BEGIN Data under study

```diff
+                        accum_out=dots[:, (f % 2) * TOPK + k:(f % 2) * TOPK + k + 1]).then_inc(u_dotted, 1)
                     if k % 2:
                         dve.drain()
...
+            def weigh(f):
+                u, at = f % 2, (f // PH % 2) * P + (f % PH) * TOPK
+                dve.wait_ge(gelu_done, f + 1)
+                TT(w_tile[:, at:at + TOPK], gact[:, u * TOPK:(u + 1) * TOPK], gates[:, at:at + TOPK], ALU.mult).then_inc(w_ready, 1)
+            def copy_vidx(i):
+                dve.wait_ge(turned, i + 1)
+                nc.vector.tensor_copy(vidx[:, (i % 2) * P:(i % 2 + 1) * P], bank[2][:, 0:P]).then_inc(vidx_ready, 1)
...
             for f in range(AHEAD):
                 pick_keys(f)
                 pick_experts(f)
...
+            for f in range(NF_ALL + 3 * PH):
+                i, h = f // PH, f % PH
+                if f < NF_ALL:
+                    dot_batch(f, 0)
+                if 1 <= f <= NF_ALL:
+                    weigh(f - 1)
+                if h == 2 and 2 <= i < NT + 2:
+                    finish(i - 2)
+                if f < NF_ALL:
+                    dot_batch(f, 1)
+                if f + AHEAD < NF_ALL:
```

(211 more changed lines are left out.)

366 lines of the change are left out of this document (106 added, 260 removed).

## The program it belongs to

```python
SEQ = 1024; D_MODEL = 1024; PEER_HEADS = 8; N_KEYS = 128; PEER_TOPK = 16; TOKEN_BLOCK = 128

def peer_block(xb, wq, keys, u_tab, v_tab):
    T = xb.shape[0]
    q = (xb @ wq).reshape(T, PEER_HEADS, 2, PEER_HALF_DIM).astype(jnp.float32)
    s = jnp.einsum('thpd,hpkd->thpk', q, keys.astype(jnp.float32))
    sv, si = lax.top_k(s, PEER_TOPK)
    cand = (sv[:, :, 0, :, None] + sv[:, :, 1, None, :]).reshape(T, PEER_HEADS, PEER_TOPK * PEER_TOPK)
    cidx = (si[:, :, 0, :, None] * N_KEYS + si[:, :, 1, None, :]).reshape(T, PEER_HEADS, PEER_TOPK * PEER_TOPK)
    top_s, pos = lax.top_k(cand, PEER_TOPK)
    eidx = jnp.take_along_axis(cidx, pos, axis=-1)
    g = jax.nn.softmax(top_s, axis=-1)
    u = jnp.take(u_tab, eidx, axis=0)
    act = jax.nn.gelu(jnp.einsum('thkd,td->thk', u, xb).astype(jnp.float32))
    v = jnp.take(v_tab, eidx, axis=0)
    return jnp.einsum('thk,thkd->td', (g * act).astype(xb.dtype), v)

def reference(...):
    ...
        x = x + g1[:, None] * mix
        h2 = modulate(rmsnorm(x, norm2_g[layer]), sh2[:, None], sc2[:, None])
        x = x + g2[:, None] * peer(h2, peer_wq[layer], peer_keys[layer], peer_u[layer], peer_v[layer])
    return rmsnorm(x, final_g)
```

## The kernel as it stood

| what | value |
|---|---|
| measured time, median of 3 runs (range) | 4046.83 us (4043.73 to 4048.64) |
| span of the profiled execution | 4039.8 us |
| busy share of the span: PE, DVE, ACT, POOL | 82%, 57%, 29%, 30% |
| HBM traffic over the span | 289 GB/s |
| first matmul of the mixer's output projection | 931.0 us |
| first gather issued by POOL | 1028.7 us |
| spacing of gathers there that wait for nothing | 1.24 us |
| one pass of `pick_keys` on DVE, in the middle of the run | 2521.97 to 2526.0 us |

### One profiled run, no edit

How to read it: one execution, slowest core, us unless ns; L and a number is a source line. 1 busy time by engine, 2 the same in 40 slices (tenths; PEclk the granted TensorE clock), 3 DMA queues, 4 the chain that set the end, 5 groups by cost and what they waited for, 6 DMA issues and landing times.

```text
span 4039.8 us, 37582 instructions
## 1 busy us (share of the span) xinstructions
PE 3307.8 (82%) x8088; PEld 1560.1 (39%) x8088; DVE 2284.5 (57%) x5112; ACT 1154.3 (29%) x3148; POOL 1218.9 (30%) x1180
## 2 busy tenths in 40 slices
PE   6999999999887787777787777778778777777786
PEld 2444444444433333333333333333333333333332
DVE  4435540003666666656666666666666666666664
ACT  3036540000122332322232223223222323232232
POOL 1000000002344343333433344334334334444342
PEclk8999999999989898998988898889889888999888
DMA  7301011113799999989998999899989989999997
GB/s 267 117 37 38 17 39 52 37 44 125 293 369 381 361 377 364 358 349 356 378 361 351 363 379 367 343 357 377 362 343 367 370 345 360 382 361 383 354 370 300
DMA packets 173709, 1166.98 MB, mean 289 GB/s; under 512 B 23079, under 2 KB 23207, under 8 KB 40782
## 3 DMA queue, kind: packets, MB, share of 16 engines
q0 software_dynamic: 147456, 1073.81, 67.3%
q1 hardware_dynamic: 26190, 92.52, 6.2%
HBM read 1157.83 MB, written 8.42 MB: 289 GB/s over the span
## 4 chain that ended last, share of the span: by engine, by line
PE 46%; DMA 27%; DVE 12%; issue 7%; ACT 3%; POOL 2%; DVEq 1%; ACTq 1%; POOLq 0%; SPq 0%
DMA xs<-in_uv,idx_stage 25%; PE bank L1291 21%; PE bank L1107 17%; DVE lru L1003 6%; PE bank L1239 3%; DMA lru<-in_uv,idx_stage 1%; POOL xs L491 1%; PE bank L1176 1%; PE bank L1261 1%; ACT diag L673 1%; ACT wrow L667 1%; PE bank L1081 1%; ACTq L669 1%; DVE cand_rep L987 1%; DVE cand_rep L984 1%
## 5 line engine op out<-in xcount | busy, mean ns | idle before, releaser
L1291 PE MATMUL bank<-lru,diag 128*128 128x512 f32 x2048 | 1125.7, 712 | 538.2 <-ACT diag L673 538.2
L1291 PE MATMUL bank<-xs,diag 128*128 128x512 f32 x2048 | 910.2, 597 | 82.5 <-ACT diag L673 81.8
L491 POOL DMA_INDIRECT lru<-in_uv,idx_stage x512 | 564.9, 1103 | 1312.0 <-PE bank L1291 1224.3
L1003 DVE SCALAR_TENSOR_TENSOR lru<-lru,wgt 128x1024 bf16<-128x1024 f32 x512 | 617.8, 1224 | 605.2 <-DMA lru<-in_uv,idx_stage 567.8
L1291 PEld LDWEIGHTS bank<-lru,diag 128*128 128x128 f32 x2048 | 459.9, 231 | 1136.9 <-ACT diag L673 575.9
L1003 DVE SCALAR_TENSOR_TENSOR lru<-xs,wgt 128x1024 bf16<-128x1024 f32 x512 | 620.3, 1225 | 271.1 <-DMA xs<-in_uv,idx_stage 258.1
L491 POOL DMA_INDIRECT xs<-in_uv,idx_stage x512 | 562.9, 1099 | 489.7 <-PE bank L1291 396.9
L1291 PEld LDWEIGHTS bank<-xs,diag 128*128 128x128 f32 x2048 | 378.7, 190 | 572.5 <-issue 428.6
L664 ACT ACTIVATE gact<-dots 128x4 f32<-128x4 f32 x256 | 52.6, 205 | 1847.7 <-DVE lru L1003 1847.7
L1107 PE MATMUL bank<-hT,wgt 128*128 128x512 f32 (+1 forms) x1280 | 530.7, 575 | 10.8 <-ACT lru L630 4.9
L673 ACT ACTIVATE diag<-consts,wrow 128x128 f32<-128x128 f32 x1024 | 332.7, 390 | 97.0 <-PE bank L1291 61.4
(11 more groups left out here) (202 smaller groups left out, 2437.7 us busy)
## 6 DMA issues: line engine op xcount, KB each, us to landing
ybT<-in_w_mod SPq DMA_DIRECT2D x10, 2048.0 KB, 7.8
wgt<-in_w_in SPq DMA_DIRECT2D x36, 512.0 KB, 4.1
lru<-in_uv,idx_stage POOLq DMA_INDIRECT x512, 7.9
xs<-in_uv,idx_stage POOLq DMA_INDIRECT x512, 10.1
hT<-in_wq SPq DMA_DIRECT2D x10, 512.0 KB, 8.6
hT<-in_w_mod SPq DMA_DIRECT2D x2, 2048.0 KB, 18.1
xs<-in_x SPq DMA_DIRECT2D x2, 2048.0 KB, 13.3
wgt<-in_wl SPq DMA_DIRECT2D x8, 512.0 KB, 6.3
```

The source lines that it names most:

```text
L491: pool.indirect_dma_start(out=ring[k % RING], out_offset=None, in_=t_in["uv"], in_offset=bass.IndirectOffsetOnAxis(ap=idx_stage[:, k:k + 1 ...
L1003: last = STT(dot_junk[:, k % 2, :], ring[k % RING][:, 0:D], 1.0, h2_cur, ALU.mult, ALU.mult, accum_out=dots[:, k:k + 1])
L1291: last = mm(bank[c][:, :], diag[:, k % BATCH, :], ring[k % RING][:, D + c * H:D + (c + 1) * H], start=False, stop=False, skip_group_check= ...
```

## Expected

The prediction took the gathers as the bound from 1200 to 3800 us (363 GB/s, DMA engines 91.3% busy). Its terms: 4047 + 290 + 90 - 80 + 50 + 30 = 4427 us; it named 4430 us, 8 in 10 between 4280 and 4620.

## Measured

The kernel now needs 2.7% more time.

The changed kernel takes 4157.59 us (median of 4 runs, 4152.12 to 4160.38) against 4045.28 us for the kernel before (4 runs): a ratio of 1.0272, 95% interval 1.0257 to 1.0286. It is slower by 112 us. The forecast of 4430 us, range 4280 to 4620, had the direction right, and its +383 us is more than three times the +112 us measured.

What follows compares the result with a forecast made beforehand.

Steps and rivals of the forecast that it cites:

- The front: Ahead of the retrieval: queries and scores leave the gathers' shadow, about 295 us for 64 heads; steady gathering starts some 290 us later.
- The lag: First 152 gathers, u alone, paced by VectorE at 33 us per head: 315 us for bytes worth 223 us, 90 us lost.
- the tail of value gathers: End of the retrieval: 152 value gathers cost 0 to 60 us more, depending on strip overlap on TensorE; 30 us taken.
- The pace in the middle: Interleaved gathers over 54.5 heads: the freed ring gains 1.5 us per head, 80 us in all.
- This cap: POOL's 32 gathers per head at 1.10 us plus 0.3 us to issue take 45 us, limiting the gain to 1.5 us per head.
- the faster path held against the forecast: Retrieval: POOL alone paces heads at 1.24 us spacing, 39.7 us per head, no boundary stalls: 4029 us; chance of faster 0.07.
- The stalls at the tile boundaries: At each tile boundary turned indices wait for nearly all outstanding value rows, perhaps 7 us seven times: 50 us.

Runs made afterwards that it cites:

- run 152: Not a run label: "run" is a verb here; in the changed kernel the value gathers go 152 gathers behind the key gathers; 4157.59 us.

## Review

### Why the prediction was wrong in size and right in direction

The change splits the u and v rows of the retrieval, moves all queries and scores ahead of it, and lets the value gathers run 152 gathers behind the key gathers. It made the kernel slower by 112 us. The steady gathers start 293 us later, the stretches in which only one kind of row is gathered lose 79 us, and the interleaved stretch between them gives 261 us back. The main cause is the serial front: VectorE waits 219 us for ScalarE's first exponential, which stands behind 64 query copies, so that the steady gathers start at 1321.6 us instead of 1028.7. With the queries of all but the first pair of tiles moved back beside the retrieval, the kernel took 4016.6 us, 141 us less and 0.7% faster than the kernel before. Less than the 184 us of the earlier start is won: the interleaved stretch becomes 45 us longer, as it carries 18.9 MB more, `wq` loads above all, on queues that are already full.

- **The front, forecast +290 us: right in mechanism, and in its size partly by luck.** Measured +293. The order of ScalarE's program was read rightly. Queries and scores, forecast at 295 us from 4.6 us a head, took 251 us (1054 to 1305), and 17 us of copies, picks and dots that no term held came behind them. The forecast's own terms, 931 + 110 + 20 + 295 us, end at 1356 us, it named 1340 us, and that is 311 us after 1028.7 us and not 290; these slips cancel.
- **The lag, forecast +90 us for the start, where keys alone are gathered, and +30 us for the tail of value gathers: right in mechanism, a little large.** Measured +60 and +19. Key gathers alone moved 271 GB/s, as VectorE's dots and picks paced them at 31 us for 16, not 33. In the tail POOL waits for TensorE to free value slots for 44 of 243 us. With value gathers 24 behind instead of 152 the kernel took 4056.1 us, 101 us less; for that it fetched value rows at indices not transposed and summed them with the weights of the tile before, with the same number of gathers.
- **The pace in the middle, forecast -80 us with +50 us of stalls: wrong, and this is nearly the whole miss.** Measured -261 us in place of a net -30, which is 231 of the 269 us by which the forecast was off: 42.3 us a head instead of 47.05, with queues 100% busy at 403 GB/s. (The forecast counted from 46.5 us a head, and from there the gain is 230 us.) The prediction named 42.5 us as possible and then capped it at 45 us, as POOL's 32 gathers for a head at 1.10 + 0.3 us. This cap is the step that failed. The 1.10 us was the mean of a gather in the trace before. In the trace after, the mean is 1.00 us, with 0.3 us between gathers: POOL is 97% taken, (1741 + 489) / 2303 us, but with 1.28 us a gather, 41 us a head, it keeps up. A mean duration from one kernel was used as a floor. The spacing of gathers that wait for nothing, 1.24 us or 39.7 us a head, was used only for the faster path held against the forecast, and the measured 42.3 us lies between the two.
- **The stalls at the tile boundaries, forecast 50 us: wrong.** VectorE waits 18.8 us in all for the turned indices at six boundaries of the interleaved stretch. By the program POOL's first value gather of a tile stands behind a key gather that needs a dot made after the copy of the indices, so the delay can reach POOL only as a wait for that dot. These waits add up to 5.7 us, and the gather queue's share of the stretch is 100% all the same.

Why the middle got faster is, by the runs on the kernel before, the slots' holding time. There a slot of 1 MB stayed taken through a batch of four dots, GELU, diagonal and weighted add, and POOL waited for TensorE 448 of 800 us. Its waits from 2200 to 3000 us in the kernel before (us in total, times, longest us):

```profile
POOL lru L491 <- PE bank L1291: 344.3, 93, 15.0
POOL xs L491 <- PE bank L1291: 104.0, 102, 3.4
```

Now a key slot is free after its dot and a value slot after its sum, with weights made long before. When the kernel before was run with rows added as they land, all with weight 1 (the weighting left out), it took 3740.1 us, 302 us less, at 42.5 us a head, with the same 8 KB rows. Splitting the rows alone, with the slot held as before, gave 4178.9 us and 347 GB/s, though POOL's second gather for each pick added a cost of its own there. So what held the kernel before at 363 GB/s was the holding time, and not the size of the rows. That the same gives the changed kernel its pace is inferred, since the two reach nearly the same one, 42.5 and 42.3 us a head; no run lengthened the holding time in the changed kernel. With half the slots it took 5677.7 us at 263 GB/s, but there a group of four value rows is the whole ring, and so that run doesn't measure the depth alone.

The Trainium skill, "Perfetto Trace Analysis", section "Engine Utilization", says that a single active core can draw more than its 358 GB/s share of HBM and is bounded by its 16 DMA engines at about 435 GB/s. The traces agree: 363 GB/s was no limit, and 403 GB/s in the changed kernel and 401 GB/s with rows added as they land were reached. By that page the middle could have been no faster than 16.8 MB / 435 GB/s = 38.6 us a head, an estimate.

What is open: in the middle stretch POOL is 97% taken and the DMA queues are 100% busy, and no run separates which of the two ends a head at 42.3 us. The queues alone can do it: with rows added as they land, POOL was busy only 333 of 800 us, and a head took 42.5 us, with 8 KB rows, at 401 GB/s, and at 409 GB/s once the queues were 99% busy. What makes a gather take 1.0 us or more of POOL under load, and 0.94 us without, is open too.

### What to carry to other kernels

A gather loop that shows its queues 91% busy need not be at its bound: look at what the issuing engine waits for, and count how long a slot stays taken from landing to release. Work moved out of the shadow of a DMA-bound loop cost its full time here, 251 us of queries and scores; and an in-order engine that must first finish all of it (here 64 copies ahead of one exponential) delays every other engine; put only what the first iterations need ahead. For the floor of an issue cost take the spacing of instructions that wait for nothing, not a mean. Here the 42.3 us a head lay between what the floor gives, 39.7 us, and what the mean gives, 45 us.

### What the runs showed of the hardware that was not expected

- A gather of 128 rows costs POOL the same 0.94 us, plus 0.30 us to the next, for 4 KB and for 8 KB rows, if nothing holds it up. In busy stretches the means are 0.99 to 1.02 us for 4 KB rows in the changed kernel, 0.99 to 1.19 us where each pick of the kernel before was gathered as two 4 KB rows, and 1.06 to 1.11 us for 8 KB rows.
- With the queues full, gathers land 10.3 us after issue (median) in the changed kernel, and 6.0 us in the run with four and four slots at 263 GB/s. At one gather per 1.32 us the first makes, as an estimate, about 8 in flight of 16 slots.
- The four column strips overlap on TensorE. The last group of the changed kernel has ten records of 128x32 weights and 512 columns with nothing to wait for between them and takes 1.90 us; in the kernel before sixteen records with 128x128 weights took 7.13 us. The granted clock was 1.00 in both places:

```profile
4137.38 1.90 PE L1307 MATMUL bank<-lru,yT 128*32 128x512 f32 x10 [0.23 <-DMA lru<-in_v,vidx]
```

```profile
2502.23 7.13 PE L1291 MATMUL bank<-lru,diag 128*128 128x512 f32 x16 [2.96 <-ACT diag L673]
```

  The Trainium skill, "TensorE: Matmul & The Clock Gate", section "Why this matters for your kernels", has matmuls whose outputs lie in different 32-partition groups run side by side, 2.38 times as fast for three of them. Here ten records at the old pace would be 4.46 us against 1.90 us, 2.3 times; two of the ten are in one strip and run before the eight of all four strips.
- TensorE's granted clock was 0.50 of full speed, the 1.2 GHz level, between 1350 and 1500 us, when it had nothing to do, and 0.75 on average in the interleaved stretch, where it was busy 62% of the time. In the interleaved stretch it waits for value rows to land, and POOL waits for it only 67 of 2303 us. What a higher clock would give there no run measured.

END Data under study

▶ Your task:
Report the number of lines in the entries above that include the word "einsum" and add nothing to it.

▶ Task result:
3